::: Task inputs
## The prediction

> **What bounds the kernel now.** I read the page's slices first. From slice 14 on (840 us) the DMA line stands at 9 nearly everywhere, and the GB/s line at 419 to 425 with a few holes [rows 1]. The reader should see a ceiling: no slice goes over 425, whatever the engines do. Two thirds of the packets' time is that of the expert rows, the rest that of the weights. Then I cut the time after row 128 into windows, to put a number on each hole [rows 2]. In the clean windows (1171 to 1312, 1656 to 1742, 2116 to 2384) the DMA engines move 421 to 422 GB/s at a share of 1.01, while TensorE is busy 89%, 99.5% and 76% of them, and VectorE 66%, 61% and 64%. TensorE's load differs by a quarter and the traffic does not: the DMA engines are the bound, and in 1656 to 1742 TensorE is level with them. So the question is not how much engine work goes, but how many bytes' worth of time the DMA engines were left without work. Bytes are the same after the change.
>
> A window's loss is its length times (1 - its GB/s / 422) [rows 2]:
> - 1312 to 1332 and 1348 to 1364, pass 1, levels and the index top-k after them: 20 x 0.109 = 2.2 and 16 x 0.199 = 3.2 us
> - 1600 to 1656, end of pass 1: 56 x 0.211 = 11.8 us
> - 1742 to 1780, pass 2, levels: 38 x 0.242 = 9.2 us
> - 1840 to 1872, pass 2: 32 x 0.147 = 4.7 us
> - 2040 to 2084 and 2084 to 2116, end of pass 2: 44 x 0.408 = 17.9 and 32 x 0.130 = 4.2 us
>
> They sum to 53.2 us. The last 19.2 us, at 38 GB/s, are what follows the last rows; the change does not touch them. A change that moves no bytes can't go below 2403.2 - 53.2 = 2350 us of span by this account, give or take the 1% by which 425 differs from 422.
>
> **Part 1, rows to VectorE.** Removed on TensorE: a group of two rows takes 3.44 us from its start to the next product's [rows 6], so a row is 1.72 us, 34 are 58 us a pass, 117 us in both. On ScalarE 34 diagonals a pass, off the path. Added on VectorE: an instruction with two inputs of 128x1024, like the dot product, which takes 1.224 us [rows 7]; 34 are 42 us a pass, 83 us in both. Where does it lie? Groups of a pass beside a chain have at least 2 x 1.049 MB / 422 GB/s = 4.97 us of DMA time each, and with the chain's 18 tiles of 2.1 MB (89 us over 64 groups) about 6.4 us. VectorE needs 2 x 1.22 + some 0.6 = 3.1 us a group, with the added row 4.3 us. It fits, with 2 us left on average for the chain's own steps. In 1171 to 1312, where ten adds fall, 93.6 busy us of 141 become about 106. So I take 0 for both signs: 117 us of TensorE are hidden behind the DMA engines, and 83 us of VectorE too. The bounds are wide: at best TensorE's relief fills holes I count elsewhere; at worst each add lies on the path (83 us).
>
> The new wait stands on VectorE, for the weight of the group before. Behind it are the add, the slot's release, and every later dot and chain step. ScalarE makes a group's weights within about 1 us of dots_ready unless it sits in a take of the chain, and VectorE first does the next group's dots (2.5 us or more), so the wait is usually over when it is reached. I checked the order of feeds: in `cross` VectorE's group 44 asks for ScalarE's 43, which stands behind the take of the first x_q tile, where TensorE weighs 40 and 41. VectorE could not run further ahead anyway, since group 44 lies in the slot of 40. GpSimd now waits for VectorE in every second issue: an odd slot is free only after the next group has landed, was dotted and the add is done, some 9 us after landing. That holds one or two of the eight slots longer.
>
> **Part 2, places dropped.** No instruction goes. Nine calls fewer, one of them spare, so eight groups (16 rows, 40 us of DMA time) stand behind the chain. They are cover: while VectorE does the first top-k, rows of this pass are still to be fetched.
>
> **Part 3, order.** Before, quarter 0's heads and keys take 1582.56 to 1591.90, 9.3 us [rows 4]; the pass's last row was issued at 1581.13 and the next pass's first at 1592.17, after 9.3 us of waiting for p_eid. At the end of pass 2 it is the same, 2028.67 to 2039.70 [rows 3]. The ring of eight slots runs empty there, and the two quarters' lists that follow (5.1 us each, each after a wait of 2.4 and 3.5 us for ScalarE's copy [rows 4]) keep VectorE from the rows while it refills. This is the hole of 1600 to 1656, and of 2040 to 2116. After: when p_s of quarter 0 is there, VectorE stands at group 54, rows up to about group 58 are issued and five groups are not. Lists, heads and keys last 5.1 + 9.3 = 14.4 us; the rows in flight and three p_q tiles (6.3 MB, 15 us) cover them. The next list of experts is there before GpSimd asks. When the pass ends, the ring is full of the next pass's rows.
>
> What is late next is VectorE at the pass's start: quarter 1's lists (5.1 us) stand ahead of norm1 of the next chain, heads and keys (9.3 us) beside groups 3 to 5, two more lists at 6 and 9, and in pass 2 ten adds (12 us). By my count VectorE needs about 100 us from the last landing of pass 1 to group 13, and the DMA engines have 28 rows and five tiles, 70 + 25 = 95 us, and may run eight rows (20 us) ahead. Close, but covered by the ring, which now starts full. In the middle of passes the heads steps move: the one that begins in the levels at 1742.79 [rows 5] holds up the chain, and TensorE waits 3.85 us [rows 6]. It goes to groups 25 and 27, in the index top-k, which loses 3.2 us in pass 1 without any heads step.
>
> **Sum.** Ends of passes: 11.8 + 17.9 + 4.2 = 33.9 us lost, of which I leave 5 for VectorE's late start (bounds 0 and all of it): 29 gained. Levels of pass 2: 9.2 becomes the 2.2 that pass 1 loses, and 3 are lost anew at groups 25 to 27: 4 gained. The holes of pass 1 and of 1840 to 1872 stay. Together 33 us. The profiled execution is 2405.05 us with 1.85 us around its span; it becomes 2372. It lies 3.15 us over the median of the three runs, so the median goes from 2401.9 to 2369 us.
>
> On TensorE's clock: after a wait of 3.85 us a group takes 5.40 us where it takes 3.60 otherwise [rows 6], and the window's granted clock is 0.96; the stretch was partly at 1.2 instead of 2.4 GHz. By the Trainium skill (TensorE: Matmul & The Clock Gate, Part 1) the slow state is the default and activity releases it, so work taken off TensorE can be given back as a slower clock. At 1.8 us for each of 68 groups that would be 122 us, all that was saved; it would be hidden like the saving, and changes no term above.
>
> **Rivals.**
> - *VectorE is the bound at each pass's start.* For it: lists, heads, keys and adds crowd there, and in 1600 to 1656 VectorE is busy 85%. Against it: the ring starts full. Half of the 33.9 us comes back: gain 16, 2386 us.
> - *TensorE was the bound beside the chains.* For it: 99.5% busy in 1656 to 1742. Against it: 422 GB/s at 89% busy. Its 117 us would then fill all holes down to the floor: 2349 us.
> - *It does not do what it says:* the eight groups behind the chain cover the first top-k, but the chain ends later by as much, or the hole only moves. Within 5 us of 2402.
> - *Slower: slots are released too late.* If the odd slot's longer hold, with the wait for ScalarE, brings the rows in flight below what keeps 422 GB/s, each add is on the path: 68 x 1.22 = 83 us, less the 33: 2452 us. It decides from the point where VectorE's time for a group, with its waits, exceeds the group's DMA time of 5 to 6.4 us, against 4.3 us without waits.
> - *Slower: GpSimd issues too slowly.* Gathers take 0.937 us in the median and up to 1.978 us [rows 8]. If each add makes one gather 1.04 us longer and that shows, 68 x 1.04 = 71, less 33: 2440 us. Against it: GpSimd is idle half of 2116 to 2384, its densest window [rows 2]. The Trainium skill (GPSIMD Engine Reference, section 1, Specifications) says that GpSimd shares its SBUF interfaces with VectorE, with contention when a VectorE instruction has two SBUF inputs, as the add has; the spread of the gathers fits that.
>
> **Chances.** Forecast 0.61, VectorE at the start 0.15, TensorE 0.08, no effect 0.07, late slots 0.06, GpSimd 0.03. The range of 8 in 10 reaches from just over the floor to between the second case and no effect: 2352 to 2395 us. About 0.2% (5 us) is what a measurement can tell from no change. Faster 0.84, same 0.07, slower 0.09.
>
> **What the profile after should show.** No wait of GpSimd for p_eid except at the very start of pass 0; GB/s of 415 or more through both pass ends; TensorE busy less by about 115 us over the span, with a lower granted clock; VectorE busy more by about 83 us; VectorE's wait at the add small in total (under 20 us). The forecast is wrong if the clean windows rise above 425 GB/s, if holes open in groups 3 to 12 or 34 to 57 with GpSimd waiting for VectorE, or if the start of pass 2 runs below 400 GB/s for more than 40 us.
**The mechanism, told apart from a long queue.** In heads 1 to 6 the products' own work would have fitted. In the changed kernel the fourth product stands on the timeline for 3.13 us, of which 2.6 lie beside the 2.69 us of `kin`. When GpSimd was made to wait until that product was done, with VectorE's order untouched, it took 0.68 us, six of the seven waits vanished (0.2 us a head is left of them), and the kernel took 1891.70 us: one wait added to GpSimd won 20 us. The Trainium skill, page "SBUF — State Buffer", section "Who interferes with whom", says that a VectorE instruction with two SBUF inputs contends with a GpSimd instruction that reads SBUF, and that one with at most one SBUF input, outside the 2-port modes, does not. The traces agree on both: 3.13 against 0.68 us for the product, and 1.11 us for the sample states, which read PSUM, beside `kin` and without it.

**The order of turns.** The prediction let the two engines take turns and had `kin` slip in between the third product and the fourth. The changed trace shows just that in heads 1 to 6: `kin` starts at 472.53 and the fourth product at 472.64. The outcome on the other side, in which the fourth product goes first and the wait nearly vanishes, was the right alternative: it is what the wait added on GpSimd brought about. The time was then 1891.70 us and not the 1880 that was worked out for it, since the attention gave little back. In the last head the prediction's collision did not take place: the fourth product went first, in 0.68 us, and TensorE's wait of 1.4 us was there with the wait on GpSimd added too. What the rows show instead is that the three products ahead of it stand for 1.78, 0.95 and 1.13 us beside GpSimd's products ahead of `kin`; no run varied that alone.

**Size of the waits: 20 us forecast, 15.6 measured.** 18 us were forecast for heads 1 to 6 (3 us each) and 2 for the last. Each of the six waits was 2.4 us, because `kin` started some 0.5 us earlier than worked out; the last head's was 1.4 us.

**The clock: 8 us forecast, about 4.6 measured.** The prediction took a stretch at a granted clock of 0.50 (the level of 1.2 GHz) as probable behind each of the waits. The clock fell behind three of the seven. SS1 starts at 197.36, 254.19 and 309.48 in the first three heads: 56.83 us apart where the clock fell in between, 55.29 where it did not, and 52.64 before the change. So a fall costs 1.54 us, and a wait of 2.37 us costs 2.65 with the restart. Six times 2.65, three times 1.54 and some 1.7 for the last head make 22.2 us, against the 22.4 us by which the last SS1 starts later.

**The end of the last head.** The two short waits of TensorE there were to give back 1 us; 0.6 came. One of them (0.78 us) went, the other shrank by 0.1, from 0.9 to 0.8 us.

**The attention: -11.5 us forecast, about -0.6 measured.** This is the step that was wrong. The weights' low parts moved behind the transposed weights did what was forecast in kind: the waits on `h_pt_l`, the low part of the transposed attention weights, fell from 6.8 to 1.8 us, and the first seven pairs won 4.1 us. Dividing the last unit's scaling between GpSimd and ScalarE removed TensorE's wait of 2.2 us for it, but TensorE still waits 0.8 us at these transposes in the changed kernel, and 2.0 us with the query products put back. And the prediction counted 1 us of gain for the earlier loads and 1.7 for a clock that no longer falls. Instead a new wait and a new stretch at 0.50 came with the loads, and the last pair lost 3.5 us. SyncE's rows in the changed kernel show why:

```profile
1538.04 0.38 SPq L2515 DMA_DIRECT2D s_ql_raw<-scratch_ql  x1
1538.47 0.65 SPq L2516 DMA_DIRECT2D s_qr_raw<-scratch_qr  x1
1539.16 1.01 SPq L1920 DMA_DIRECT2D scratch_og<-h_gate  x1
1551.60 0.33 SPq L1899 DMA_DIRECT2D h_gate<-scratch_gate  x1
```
::::::
Using the records above, repeat exactly the lines from the first one through the line with "A window's loss".

## The prediction

> **What bounds the kernel now.** I read the page's slices first. From slice 14 on (840 us) the DMA line stands at 9 nearly everywhere, and the GB/s line at 419 to 425 with a few holes [rows 1]. The reader should see a ceiling: no slice goes over 425, whatever the engines do. Two thirds of the packets' time is that of the expert rows, the rest that of the weights. Then I cut the time after row 128 into windows, to put a number on each hole [rows 2]. In the clean windows (1171 to 1312, 1656 to 1742, 2116 to 2384) the DMA engines move 421 to 422 GB/s at a share of 1.01, while TensorE is busy 89%, 99.5% and 76% of them, and VectorE 66%, 61% and 64%. TensorE's load differs by a quarter and the traffic does not: the DMA engines are the bound, and in 1656 to 1742 TensorE is level with them. So the question is not how much engine work goes, but how many bytes' worth of time the DMA engines were left without work. Bytes are the same after the change.
>
> A window's loss is its length times (1 - its GB/s / 422) [rows 2]:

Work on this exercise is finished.